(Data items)

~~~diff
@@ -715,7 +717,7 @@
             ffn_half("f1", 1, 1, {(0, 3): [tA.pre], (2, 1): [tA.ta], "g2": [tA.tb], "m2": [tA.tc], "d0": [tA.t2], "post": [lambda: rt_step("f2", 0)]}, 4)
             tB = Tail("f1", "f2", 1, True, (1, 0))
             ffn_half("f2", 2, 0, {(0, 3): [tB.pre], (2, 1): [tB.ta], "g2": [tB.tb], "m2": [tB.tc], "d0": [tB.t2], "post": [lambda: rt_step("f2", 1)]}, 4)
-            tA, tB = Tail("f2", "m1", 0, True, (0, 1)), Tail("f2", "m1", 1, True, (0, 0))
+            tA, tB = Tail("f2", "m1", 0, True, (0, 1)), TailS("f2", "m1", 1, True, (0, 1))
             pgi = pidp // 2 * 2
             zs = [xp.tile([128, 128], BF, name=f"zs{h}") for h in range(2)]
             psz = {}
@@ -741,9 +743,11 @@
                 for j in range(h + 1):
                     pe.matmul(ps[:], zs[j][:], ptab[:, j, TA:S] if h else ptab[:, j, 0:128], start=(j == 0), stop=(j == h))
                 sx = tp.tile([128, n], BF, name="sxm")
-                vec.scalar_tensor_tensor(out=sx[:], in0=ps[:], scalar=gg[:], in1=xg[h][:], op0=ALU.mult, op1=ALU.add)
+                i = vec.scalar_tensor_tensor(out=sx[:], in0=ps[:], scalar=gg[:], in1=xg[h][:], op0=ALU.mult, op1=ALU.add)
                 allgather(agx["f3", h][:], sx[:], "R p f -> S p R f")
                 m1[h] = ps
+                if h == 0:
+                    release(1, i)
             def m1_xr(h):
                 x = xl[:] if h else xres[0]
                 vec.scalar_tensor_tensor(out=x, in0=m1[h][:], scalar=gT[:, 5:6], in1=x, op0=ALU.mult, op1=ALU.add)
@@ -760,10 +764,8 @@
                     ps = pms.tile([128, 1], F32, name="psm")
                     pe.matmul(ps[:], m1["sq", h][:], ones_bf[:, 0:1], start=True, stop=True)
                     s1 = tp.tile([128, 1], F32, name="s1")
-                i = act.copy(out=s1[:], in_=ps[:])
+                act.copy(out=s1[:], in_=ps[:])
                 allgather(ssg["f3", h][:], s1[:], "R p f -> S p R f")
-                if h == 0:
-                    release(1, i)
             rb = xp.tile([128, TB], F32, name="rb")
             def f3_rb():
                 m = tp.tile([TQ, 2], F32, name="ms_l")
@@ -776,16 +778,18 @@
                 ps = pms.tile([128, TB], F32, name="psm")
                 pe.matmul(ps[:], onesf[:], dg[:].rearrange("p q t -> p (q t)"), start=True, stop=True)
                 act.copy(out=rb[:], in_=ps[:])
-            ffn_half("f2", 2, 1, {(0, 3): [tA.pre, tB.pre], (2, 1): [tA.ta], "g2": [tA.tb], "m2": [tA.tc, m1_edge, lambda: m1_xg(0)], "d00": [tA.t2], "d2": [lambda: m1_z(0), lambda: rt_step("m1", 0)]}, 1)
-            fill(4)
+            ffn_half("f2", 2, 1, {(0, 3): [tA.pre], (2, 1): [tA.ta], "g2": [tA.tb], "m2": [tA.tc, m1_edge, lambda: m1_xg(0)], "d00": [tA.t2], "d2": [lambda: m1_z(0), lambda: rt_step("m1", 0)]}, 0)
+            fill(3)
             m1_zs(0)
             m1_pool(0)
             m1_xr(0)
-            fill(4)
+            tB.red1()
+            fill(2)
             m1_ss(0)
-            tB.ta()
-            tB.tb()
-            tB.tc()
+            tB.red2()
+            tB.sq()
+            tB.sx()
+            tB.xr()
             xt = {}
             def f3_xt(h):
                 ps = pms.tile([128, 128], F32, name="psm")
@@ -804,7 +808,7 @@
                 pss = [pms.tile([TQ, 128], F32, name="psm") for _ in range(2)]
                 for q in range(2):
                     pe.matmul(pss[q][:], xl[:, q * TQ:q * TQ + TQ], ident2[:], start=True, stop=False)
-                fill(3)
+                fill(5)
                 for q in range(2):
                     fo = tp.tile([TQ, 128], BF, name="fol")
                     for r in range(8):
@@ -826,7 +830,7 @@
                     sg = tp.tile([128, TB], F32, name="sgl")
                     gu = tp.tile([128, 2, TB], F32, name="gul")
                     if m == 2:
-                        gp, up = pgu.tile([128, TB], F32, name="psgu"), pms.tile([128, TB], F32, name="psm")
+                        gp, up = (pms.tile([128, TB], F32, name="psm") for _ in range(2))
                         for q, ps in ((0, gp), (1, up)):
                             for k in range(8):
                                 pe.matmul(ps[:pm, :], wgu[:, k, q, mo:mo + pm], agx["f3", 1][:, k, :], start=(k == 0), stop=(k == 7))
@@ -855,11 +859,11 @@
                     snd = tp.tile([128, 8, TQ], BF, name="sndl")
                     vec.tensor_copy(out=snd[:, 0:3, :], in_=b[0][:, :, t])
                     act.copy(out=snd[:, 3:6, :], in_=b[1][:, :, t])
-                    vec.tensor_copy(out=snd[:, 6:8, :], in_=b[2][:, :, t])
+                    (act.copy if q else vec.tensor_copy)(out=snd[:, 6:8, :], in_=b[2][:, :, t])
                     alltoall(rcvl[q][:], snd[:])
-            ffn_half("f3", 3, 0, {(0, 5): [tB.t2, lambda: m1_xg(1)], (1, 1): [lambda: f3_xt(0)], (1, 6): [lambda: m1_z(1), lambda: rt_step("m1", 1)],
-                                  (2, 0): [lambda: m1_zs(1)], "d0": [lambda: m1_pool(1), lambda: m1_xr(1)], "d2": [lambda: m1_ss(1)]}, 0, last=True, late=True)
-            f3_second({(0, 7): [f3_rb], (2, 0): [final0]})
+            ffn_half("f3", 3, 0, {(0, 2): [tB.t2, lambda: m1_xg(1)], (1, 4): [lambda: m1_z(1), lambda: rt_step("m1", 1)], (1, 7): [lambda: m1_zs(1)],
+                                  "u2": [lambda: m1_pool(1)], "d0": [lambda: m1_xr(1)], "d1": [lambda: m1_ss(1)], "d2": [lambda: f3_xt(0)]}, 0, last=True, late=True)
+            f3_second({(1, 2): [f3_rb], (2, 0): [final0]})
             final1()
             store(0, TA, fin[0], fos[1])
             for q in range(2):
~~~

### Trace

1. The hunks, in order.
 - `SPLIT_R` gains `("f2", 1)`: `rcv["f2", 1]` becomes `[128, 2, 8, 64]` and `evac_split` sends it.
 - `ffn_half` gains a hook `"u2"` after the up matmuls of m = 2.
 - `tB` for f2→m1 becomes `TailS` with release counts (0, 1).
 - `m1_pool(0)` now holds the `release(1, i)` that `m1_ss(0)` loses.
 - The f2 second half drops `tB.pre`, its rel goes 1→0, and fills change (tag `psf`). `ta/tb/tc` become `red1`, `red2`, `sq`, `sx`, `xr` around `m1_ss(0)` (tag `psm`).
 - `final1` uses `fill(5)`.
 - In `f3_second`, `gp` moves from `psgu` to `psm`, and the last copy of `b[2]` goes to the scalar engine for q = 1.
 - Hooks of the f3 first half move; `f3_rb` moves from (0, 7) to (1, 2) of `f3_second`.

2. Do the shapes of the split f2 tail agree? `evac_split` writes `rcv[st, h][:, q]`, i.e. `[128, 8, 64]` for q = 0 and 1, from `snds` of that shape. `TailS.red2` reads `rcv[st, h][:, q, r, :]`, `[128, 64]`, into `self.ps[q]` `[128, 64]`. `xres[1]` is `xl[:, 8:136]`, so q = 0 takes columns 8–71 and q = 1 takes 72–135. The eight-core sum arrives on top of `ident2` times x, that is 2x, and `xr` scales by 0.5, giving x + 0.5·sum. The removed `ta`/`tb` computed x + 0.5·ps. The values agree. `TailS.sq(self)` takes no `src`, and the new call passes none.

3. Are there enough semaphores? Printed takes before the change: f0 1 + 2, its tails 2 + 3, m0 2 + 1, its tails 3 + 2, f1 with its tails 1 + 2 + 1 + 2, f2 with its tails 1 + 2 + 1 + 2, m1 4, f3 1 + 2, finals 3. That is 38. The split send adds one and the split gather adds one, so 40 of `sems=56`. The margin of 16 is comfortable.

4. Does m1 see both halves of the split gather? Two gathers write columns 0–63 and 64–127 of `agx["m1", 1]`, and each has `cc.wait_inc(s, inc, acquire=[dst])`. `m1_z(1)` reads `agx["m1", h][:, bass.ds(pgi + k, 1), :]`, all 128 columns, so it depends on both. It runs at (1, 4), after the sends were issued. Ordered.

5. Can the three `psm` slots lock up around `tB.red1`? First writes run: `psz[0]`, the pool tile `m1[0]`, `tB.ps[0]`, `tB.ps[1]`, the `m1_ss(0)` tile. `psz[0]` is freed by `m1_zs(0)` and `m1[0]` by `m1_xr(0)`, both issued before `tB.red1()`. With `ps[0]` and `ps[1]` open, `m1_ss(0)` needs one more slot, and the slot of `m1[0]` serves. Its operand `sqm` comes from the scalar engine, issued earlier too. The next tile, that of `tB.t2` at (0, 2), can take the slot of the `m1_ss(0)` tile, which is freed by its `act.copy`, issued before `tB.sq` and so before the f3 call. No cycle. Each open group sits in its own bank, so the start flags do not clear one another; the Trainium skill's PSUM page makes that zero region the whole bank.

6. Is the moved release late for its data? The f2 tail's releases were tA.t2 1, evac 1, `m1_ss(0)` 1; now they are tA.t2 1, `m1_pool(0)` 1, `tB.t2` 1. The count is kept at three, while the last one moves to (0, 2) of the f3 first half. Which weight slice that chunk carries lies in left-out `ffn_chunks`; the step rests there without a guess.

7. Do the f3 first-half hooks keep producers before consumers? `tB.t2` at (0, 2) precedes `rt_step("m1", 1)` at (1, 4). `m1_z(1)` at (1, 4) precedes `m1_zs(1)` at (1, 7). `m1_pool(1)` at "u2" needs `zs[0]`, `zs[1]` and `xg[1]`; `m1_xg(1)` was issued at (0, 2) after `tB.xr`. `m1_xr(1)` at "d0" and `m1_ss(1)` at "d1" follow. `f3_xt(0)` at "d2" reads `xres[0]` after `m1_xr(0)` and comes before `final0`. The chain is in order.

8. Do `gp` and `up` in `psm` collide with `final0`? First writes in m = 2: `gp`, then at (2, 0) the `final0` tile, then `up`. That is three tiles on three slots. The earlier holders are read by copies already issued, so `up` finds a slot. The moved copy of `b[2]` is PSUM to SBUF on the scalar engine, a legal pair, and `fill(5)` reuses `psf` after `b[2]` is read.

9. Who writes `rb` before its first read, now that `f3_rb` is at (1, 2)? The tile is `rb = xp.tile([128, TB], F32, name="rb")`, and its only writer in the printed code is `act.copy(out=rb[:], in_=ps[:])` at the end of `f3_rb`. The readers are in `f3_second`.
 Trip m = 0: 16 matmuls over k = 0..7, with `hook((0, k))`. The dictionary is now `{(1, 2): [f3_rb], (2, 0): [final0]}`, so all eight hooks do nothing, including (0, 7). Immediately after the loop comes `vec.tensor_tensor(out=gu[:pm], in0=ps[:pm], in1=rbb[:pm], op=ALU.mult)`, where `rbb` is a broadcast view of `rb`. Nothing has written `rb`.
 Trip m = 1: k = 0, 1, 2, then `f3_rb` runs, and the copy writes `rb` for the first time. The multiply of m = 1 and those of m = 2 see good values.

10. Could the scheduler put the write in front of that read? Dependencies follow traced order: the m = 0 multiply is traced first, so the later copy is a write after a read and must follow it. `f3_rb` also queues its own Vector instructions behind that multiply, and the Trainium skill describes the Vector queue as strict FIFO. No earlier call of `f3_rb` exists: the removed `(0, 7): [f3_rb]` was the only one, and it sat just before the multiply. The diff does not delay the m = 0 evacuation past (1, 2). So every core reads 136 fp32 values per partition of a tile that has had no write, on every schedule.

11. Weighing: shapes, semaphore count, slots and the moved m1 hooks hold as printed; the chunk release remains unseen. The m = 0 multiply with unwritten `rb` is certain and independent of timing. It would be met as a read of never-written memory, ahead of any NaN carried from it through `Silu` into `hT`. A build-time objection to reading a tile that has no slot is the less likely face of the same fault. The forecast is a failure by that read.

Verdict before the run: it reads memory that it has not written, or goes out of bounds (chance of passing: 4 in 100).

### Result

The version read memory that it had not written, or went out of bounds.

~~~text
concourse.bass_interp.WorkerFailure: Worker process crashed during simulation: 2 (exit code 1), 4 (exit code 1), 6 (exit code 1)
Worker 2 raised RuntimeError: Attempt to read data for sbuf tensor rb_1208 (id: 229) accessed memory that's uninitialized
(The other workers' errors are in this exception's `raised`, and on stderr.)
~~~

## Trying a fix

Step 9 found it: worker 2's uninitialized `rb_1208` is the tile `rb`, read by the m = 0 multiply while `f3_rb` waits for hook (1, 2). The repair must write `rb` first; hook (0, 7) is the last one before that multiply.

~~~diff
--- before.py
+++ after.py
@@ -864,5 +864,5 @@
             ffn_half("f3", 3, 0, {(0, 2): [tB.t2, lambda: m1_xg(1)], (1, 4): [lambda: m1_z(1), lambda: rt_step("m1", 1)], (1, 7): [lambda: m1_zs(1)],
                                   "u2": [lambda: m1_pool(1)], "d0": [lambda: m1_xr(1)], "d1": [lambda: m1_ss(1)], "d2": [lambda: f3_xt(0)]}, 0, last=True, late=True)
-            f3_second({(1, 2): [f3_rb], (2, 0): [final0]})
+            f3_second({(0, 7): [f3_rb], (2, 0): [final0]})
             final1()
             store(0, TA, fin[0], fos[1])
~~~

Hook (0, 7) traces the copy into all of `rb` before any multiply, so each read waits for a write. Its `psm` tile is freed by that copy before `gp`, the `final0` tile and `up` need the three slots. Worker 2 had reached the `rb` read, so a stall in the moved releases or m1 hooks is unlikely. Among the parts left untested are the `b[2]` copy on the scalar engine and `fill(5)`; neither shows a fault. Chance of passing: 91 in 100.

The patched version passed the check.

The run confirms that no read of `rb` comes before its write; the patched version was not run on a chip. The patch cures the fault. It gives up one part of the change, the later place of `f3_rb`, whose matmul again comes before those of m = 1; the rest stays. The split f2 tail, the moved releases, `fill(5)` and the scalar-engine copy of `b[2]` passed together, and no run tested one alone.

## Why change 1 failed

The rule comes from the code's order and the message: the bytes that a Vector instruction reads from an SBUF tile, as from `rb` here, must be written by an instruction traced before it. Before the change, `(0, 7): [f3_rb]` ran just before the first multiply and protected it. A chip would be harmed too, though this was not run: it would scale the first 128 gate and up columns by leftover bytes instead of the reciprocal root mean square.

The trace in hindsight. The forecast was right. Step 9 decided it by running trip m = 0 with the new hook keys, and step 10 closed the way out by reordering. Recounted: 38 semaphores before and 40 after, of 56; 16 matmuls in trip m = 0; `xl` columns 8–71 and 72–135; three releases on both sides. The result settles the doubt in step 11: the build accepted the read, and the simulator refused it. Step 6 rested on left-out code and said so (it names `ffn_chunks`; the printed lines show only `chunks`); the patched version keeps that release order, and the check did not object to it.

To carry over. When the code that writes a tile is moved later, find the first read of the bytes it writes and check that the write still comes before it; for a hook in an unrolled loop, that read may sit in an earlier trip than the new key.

■ **Task to carry out**
Only the lines above starting with the one with "Worker 2 raised" and going through the one with "(The other workers'" are to be copied, word for word and with both ends kept.

■ **Output of the exercise**
Worker 2 raised RuntimeError: Attempt to read data for sbuf tensor rb_1208 (id: 229) accessed memory that's uninitialized
(The other workers' errors are in this exception's `raised`, and on stderr.)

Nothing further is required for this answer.